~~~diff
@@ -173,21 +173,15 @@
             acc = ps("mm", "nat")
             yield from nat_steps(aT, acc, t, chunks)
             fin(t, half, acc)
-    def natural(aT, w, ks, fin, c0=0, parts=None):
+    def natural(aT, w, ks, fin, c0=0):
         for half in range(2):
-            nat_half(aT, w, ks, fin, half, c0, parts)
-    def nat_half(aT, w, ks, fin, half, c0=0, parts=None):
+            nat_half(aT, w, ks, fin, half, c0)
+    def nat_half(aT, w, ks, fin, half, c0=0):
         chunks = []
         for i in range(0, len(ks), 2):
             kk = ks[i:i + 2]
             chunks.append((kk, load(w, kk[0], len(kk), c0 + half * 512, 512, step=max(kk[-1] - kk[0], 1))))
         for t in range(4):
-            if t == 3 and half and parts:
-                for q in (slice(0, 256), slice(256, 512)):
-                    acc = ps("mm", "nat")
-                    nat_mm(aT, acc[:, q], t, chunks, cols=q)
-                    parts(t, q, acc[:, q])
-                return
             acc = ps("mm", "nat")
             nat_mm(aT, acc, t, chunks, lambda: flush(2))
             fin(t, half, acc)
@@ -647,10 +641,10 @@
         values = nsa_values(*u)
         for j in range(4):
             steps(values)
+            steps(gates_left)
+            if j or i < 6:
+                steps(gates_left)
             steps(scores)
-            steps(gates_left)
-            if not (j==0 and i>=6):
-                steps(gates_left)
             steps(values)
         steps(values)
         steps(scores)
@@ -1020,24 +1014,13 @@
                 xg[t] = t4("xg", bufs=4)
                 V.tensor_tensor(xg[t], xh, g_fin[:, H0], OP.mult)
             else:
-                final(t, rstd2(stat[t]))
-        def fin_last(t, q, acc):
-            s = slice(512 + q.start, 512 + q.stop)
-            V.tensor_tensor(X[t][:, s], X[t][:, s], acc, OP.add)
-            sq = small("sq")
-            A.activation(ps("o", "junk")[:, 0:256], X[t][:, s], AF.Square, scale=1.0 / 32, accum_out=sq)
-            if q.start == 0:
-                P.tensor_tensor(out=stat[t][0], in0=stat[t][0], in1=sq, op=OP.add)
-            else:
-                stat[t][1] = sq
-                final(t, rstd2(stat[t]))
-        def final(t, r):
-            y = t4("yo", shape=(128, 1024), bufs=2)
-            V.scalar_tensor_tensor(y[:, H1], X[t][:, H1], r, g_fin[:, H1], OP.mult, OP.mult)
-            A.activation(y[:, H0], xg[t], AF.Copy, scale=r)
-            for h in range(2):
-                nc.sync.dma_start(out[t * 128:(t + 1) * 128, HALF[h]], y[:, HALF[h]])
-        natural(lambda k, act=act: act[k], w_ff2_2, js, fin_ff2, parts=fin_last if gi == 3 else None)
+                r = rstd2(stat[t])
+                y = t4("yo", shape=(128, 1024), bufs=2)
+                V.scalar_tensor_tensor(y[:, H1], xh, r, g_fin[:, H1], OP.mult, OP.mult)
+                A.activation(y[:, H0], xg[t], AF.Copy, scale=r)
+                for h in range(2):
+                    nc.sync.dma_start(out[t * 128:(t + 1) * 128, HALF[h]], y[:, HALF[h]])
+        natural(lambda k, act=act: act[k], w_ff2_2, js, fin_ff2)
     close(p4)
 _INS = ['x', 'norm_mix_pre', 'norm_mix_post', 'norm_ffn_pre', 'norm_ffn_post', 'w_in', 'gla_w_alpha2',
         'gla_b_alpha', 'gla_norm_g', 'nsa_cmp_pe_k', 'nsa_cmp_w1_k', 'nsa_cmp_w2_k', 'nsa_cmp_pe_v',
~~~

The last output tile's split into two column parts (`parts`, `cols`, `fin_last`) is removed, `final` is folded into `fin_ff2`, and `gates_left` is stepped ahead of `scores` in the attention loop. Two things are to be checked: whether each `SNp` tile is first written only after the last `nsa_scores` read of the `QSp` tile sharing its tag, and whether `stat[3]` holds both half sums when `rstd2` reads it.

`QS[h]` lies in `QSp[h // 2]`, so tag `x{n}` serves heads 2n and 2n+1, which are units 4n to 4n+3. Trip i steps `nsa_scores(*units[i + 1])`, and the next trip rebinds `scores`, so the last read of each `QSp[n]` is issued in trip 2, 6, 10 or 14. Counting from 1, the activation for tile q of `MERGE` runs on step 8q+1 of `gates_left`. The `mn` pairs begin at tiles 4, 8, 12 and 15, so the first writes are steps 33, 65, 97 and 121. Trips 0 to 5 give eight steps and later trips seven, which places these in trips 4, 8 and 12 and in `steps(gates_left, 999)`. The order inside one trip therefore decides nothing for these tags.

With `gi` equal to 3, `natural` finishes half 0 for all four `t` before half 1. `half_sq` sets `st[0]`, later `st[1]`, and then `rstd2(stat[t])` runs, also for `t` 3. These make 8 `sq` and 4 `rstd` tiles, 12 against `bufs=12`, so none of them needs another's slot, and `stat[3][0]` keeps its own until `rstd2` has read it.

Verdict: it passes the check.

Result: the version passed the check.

- - -

Problem details
Lines that hold "runs" are the ones to copy, so pick each out from the data.

Task answer
`QS[h]` lies in `QSp[h // 2]`, so tag `x{n}` serves heads 2n and 2n+1, which are units 4n to 4n+3. Trip i steps `nsa_scores(*units[i + 1])`, and the next trip rebinds `scores`, so the last read of each `QSp[n]` is issued in trip 2, 6, 10 or 14. Counting from 1, the activation for tile q of `MERGE` runs on step 8q+1 of `gates_left`. The `mn` pairs begin at tiles 4, 8, 12 and 15, so the first writes are steps 33, 65, 97 and 121. Trips 0 to 5 give eight steps and later trips seven, which places these in trips 4, 8 and 12 and in `steps(gates_left, 999)`. The order inside one trip therefore decides nothing for these tags.
With `gi` equal to 3, `natural` finishes half 0 for all four `t` before half 1. `half_sq` sets `st[0]`, later `st[1]`, and then `rstd2(stat[t])` runs, also for `t` 3. These make 8 `sq` and 4 `rstd` tiles, 12 against `bufs=12`, so none of them needs another's slot, and `stat[3][0]` keeps its own until `rstd2` has read it.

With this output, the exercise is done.